**Problem to solve:**
Every line below between the one holding "from the caller." and the one holding "stays live in", inclusive, should be copied exactly, and no other line.

━━━━━━

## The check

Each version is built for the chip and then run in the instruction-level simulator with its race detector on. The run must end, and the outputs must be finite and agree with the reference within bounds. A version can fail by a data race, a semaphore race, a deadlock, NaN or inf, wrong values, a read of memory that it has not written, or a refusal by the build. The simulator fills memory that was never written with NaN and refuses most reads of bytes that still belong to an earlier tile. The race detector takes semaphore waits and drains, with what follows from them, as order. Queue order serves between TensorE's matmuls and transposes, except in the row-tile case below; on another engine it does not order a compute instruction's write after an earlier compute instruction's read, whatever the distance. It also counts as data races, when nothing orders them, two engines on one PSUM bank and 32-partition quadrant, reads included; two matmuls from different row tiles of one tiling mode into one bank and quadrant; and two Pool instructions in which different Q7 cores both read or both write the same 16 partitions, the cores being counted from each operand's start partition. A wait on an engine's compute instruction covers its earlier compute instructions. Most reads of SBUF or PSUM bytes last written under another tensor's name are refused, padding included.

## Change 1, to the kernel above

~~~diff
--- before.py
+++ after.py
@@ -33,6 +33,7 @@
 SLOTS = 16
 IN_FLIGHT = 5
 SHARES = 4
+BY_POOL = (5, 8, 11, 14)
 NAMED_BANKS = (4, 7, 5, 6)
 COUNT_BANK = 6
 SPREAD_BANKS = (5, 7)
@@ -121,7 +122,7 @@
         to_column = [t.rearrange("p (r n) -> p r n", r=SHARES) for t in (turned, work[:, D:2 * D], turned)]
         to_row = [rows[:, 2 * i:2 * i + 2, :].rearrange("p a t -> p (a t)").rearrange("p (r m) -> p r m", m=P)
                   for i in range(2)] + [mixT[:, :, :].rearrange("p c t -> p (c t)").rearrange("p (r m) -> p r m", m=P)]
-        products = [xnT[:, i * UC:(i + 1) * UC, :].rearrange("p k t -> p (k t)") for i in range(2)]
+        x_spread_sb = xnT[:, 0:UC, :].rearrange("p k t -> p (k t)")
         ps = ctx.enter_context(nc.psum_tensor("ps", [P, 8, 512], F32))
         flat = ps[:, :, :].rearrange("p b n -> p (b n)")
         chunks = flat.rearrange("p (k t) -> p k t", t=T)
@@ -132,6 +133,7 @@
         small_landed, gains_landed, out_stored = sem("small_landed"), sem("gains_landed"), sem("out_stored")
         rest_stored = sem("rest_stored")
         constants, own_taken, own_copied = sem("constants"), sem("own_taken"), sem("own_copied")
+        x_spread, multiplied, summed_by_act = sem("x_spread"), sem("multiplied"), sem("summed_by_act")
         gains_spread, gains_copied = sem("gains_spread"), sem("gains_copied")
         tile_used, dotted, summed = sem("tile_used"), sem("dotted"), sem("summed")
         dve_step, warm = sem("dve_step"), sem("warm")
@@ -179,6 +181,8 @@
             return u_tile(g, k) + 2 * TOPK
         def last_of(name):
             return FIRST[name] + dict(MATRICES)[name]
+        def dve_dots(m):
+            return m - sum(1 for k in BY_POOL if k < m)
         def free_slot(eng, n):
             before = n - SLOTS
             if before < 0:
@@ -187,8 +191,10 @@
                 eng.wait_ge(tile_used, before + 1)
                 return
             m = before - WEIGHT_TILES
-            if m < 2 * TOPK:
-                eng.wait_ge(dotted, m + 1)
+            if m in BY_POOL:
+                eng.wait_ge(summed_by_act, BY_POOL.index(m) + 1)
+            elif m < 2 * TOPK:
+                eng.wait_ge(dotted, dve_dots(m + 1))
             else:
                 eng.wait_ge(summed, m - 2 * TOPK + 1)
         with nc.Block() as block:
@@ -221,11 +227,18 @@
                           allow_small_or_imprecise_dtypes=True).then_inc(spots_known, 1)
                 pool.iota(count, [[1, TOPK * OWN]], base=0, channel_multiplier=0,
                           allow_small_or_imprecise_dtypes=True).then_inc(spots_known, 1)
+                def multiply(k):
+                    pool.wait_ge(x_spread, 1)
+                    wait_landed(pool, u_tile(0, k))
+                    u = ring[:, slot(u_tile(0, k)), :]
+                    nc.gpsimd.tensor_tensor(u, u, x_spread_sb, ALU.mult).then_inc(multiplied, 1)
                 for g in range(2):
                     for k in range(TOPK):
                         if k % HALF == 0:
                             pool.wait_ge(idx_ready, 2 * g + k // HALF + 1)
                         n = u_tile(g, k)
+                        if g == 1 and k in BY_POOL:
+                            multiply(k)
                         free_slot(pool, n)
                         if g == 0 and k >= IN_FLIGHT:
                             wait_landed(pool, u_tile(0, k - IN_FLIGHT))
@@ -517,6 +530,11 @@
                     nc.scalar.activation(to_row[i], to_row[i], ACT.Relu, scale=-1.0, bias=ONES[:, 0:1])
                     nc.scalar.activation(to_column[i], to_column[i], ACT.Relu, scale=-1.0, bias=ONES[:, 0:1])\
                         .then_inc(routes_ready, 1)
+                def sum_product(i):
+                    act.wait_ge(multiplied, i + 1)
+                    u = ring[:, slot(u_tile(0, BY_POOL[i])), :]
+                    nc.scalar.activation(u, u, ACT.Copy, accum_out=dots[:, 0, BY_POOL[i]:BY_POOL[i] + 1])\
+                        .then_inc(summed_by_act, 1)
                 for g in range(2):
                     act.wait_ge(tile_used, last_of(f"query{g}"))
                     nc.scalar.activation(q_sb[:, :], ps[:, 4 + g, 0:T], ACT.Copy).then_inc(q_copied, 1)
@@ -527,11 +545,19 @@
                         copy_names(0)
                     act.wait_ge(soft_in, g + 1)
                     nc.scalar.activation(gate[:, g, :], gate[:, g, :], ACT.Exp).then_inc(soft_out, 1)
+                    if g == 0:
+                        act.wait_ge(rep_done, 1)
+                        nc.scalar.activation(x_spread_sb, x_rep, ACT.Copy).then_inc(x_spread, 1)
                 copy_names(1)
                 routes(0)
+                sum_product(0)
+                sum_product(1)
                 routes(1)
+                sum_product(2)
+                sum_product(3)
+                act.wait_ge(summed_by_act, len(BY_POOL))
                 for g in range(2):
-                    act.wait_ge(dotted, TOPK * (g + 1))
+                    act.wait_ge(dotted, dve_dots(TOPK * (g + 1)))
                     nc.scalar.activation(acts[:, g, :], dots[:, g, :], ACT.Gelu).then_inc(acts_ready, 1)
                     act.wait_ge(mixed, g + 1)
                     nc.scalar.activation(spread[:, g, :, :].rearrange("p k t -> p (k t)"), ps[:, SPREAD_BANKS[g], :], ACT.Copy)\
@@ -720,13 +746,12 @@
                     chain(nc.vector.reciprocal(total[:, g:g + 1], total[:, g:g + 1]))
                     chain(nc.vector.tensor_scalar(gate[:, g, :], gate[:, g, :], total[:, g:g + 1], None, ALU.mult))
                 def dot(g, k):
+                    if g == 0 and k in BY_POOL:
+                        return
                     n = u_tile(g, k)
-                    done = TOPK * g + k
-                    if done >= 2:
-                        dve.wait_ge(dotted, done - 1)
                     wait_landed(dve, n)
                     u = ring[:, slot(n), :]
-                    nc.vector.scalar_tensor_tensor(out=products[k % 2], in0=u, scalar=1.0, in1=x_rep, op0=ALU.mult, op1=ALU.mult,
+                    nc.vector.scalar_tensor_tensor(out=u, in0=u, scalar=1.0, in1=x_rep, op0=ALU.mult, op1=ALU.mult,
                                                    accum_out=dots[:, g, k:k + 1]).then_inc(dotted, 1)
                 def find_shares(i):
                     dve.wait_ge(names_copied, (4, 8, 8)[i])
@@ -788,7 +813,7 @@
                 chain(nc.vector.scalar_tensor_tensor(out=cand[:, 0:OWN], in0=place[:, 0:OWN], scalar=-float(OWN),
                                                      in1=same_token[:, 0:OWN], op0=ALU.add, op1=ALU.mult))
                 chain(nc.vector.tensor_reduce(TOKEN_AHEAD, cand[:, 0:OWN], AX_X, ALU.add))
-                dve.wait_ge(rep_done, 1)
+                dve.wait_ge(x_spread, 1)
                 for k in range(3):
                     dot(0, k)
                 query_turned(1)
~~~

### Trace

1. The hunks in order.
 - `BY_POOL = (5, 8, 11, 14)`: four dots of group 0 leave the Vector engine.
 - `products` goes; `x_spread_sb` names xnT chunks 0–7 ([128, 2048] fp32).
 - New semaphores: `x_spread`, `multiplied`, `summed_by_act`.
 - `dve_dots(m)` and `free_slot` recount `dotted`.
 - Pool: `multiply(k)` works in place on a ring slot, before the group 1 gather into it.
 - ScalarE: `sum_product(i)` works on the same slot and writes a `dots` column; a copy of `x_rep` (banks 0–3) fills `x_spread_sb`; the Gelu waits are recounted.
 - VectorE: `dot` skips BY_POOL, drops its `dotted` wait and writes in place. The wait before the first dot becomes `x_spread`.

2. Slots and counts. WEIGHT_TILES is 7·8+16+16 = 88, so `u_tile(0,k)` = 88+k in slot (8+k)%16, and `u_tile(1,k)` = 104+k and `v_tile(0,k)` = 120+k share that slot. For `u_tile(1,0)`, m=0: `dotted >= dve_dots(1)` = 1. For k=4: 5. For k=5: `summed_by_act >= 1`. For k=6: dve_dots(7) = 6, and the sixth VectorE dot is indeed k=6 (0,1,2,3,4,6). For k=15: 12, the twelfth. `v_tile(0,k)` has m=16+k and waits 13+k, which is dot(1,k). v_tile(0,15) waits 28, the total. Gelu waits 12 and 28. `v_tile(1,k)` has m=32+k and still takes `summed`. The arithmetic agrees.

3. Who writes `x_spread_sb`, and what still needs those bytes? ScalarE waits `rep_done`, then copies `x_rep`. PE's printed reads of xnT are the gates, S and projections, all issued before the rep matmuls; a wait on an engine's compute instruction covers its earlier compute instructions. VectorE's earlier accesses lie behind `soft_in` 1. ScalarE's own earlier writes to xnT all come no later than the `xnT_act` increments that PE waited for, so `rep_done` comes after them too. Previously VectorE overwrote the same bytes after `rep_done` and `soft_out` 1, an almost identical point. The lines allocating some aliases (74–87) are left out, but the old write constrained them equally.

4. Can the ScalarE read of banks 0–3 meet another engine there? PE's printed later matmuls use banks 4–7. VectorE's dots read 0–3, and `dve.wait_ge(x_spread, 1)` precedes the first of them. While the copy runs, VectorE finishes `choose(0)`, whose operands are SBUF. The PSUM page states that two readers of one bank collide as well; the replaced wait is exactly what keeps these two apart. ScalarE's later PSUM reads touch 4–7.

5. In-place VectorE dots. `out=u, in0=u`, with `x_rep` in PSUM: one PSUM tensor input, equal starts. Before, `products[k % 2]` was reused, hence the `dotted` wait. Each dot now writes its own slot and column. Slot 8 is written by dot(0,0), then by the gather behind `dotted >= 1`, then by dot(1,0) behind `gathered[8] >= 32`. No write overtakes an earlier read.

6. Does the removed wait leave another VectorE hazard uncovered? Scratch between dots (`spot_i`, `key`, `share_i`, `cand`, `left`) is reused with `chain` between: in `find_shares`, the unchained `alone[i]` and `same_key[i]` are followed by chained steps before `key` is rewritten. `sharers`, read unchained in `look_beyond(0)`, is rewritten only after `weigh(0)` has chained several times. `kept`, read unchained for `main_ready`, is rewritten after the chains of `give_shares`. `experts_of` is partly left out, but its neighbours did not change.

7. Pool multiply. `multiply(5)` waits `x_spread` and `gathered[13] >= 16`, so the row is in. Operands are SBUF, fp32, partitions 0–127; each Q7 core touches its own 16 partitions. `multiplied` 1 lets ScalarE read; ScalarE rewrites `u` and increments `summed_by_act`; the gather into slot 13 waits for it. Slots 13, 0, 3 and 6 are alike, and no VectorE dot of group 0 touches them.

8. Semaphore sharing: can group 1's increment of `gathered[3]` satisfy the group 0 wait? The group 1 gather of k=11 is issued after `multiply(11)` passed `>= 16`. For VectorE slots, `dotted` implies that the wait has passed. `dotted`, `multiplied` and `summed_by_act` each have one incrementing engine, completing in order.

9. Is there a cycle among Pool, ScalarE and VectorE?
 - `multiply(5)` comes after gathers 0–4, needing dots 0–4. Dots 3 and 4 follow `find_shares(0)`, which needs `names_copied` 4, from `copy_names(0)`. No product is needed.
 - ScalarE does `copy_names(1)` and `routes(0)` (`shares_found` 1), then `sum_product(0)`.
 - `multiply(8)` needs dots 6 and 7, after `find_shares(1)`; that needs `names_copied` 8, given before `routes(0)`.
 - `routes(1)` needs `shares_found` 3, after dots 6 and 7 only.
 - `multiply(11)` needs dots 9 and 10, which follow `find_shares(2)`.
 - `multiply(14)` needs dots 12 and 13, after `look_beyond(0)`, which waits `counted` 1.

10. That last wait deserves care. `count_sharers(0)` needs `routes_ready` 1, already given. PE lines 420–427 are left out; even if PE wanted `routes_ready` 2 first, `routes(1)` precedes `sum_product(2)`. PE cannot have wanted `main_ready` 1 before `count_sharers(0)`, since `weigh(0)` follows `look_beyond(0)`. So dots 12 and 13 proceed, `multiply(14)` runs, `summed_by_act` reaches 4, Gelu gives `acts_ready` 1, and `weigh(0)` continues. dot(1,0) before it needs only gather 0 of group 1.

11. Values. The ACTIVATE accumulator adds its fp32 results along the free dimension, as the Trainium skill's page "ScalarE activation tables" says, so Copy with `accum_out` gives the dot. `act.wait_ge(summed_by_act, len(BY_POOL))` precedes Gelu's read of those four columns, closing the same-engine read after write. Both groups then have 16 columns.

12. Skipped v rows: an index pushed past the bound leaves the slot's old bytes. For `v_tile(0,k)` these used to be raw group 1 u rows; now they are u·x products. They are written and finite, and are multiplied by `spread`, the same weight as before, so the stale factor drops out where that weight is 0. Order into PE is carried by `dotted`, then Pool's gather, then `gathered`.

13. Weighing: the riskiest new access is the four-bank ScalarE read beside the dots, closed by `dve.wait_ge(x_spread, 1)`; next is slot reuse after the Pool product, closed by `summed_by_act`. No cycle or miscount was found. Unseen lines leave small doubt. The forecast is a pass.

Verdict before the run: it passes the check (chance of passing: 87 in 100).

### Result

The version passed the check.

━━━━━━

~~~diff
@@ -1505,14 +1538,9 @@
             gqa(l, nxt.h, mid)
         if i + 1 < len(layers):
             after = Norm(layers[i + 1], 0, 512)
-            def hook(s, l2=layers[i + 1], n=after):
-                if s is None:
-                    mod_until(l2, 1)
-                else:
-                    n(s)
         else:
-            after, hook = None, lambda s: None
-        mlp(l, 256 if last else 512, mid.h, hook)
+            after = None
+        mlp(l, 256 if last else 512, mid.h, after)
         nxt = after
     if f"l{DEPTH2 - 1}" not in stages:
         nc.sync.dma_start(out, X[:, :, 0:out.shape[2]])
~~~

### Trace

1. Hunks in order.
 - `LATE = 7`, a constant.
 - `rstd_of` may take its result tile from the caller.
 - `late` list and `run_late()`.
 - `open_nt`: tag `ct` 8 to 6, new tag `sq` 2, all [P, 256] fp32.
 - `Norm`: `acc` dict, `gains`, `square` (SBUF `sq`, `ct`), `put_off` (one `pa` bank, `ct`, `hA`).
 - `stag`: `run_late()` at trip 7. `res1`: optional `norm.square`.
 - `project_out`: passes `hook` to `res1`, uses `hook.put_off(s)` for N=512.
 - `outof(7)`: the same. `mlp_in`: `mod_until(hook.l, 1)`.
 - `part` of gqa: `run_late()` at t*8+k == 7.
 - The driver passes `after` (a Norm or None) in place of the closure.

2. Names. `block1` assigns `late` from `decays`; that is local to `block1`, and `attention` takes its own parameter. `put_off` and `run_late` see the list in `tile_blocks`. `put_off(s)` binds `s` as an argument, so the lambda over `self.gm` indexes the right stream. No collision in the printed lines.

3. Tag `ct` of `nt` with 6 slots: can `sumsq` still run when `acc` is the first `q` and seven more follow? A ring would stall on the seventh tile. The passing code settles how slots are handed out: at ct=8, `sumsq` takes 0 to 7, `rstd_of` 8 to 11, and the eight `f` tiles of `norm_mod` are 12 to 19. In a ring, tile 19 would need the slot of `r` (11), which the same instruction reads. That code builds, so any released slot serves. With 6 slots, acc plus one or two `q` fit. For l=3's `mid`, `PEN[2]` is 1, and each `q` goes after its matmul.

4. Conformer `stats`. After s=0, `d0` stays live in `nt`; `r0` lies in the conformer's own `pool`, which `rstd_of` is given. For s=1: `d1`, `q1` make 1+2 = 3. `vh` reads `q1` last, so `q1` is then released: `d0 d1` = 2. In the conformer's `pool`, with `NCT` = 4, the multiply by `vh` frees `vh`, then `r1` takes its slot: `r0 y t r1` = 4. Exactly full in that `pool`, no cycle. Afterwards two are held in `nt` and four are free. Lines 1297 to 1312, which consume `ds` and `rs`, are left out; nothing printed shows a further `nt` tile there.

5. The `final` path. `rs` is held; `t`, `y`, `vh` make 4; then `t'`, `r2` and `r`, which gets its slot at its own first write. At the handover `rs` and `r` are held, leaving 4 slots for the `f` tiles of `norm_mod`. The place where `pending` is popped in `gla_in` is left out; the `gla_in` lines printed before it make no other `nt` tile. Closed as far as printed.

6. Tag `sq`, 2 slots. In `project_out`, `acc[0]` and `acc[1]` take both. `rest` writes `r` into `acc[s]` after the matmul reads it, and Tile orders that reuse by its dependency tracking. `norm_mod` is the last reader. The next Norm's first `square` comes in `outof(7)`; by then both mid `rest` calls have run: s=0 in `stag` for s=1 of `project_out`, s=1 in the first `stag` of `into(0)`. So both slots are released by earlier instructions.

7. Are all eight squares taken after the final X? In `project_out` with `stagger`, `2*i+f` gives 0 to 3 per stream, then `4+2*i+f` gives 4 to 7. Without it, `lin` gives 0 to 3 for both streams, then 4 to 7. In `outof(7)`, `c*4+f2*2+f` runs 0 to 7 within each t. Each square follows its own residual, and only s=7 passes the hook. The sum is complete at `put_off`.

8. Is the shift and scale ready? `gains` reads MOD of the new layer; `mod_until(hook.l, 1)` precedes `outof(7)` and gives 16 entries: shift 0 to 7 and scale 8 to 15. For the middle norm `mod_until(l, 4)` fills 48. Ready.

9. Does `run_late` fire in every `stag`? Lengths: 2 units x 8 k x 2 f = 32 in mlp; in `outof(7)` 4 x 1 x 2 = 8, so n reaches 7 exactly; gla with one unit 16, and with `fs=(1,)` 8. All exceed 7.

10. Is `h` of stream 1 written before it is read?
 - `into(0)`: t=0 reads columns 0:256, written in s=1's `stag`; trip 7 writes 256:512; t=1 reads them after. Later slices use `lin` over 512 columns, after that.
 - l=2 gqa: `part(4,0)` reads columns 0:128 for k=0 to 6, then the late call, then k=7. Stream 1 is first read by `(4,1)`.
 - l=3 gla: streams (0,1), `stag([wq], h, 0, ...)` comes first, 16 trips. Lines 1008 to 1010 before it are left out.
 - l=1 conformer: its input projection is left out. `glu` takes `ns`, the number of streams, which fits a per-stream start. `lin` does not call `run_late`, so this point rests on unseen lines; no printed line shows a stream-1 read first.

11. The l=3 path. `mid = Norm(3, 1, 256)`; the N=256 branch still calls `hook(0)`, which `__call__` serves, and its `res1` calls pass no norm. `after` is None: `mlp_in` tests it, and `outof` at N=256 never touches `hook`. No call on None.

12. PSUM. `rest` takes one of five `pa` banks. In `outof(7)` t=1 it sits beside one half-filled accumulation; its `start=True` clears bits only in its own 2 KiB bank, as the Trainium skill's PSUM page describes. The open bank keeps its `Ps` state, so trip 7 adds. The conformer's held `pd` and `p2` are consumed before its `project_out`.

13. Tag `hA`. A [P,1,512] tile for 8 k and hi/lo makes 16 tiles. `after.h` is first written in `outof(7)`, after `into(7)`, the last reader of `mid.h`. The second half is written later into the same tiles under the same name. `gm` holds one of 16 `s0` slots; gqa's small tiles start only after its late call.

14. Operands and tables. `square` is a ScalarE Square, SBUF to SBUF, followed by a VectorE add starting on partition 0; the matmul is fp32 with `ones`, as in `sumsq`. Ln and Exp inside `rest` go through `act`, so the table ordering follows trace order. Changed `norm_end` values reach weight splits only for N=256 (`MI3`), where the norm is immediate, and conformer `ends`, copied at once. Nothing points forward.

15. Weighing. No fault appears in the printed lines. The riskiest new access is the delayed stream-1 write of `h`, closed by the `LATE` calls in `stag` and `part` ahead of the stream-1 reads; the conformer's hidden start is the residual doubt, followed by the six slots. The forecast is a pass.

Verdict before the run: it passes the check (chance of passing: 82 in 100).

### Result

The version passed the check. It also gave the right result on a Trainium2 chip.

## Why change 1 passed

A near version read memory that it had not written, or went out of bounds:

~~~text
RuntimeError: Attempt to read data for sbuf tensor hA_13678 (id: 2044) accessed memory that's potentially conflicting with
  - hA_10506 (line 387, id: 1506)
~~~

━━━━━━

**Reply to the exercise:**
 - `rstd_of` may take its result tile from the caller.
 - `late` list and `run_late()`.
 - `open_nt`: tag `ct` 8 to 6, new tag `sq` 2, all [P, 256] fp32.
 - `Norm`: `acc` dict, `gains`, `square` (SBUF `sq`, `ct`), `put_off` (one `pa` bank, `ct`, `hA`).
 - `stag`: `run_late()` at trip 7. `res1`: optional `norm.square`.
 - `project_out`: passes `hook` to `res1`, uses `hook.put_off(s)` for N=512.
 - `outof(7)`: the same. `mlp_in`: `mod_until(hook.l, 1)`.
 - `part` of gqa: `run_late()` at t*8+k == 7.
 - The driver passes `after` (a Norm or None) in place of the closure.

2. Names. `block1` assigns `late` from `decays`; that is local to `block1`, and `attention` takes its own parameter. `put_off` and `run_late` see the list in `tile_blocks`. `put_off(s)` binds `s` as an argument, so the lambda over `self.gm` indexes the right stream. No collision in the printed lines.

3. Tag `ct` of `nt` with 6 slots: can `sumsq` still run when `acc` is the first `q` and seven more follow? A ring would stall on the seventh tile. The passing code settles how slots are handed out: at ct=8, `sumsq` takes 0 to 7, `rstd_of` 8 to 11, and the eight `f` tiles of `norm_mod` are 12 to 19. In a ring, tile 19 would need the slot of `r` (11), which the same instruction reads. That code builds, so any released slot serves. With 6 slots, acc plus one or two `q` fit. For l=3's `mid`, `PEN[2]` is 1, and each `q` goes after its matmul.

4. Conformer `stats`. After s=0, `d0` stays live in `nt`; `r0` lies in the conformer's own `pool`, which `rstd_of` is given. For s=1: `d1`, `q1` make 1+2 = 3. `vh` reads `q1` last, so `q1` is then released: `d0 d1` = 2. In the conformer's `pool`, with `NCT` = 4, the multiply by `vh` frees `vh`, then `r1` takes its slot: `r0 y t r1` = 4. Exactly full in that `pool`, no cycle. Afterwards two are held in `nt` and four are free. Lines 1297 to 1312, which consume `ds` and `rs`, are left out; nothing printed shows a further `nt` tile there.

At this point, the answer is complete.